**** EXTRACTED ENTRIES

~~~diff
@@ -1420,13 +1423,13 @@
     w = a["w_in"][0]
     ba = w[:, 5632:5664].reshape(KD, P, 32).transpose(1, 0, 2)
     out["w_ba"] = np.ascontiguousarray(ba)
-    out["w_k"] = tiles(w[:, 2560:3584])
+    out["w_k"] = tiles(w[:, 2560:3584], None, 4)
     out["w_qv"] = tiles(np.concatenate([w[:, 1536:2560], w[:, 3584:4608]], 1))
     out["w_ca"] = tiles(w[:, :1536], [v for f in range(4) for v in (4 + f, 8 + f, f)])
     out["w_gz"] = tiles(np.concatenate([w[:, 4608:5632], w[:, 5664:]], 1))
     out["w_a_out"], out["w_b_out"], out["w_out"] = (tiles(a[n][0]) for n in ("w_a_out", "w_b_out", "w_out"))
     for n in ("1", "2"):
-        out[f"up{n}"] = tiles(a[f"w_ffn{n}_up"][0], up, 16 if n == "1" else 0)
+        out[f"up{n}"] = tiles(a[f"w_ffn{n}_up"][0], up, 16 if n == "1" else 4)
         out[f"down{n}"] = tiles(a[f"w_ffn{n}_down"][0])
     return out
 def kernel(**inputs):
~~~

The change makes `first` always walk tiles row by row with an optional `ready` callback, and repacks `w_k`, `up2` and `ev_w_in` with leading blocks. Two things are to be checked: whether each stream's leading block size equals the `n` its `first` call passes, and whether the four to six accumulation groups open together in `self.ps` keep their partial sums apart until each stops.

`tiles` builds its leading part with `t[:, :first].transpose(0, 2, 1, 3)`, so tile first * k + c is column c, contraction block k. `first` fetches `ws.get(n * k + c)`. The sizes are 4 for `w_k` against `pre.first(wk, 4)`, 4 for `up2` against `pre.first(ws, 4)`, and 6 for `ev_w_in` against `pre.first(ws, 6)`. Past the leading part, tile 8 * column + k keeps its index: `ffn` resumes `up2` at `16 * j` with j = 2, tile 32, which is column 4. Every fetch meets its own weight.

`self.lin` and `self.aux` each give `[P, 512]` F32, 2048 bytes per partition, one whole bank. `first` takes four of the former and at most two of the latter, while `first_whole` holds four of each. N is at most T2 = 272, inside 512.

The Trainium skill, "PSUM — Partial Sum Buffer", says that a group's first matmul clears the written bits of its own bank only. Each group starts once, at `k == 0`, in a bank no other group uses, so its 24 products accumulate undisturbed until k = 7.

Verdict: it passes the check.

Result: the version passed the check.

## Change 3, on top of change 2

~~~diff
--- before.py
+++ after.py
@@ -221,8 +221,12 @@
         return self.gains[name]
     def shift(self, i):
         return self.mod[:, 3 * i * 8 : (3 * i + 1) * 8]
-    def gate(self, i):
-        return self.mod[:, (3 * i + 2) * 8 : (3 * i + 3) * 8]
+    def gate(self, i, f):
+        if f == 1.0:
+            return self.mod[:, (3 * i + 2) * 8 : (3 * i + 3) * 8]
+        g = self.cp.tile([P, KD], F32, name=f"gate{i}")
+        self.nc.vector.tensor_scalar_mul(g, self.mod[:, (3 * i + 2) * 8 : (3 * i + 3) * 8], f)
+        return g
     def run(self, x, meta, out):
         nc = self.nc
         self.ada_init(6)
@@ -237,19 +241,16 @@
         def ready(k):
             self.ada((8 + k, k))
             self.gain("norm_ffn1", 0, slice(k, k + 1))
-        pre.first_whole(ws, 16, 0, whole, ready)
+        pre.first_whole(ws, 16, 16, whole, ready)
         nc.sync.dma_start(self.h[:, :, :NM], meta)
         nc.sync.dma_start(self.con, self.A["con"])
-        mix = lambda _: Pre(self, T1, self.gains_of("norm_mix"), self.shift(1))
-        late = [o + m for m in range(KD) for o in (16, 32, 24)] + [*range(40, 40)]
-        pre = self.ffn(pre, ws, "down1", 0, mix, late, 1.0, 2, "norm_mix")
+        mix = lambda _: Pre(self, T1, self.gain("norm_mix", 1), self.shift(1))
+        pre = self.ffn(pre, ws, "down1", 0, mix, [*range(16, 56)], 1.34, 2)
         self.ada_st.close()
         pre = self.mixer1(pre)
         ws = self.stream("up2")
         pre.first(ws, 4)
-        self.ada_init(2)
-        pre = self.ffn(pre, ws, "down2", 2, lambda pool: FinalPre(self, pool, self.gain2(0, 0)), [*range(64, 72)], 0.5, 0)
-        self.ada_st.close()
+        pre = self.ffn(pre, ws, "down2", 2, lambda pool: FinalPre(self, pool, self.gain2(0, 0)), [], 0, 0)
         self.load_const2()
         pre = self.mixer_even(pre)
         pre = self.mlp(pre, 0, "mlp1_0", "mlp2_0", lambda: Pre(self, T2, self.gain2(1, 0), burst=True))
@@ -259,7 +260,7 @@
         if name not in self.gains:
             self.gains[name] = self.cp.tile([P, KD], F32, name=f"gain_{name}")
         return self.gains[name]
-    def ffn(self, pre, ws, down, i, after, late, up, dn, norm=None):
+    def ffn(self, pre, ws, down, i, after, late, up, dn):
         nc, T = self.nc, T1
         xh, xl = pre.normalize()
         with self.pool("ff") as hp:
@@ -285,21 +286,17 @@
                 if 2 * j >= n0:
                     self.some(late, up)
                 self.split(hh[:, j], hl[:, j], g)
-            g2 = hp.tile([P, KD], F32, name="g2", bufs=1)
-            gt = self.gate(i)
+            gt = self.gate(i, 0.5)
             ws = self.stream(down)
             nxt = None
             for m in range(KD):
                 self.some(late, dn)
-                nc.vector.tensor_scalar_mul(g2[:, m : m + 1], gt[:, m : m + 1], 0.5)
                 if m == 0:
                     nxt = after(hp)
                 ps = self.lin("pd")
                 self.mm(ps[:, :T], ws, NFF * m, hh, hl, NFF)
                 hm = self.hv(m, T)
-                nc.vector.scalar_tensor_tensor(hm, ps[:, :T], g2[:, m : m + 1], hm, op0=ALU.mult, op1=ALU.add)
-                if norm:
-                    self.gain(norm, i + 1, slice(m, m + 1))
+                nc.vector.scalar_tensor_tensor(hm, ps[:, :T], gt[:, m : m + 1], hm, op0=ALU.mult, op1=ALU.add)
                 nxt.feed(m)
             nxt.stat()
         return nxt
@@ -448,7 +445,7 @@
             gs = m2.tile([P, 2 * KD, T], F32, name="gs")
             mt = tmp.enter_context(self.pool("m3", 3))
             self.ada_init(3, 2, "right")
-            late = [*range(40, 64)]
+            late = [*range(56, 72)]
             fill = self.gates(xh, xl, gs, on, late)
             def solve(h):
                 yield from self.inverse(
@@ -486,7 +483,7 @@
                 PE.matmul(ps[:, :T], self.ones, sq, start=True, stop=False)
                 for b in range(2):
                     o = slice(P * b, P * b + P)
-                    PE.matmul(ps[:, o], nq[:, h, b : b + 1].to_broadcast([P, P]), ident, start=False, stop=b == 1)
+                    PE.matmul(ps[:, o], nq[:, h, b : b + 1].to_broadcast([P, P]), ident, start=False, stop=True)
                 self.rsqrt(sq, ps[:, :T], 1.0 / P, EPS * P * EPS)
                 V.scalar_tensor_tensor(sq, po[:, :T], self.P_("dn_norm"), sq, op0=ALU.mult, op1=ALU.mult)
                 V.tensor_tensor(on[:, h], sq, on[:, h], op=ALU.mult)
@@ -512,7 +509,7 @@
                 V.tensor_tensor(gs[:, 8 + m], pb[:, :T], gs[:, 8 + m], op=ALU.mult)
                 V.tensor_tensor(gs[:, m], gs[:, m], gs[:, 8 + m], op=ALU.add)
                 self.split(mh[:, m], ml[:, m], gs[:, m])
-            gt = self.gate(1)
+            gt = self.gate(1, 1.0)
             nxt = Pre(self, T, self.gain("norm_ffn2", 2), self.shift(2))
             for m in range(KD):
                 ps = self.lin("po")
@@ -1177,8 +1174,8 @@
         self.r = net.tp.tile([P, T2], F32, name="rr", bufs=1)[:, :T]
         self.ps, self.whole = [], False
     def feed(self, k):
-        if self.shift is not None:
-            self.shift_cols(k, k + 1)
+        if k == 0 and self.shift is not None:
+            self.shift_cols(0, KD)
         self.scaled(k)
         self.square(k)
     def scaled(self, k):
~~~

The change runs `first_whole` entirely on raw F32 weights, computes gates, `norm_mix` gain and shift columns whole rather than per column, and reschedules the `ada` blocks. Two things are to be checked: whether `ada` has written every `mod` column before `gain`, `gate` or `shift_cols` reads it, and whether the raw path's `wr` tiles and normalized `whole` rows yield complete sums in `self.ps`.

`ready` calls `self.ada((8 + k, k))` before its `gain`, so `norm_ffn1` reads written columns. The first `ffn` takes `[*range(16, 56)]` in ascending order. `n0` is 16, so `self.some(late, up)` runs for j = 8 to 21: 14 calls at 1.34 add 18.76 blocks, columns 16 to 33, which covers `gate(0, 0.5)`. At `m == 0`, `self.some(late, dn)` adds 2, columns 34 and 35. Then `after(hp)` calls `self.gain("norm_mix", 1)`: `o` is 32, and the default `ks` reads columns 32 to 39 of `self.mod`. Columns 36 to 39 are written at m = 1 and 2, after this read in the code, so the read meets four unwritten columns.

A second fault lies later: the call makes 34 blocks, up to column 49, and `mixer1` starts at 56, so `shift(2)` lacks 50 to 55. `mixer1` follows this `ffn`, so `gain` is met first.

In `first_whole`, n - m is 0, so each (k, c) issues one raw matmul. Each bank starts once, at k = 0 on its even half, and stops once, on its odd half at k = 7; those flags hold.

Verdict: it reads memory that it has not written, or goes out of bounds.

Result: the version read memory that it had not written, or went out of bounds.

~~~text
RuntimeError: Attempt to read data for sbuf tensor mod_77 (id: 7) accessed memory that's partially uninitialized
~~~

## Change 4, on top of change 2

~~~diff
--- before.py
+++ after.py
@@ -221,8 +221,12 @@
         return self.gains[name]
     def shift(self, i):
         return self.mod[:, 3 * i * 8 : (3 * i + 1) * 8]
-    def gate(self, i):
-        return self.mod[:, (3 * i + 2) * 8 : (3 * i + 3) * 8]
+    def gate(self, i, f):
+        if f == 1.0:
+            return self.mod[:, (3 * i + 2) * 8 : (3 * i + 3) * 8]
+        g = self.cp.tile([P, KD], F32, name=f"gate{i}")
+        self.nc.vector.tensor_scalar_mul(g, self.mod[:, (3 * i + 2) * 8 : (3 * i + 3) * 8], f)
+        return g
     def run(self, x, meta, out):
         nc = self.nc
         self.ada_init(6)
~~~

********

TASK DESCRIPTION: Only the number is wanted here. Please work out how many lines of the records contain "leading".

EXERCISE OUTPUT: 2